→ How to complete this task
Look through the material below. Copy every line with the string "slots" in it.

→ Given data

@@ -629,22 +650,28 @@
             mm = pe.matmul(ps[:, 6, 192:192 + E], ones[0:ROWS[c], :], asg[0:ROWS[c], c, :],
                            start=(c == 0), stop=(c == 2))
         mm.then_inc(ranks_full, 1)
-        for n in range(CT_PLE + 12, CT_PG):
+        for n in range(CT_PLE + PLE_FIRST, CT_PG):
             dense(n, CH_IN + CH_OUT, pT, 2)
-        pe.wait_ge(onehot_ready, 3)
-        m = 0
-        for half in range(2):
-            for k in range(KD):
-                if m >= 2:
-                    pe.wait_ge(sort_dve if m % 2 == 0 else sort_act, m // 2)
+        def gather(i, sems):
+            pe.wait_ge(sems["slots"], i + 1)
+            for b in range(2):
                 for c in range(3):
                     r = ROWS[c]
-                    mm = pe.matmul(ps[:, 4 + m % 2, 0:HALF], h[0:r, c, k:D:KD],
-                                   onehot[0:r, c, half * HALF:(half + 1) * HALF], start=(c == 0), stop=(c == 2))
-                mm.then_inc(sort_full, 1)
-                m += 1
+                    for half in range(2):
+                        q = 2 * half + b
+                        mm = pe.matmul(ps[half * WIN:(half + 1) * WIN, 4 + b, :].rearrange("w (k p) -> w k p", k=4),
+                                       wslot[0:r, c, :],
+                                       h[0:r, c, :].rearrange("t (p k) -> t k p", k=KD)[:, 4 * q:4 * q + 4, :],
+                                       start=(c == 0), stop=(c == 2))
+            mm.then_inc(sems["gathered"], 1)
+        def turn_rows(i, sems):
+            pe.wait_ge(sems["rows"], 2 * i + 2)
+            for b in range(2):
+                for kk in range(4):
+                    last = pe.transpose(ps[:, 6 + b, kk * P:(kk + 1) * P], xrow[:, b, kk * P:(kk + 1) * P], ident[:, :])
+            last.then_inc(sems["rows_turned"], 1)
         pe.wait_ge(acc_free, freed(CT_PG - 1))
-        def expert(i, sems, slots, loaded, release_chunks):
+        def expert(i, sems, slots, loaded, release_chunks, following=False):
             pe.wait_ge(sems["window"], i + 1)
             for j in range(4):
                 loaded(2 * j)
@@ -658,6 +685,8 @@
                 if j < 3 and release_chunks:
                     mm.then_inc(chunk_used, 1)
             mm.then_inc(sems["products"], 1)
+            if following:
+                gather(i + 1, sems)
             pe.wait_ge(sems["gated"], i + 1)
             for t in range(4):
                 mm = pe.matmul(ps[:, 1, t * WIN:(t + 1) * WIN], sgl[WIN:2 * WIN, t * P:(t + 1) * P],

→ Result of this exercise
+            pe.wait_ge(sems["slots"], i + 1)
-        def expert(i, sems, slots, loaded, release_chunks):
+        def expert(i, sems, slots, loaded, release_chunks, following=False):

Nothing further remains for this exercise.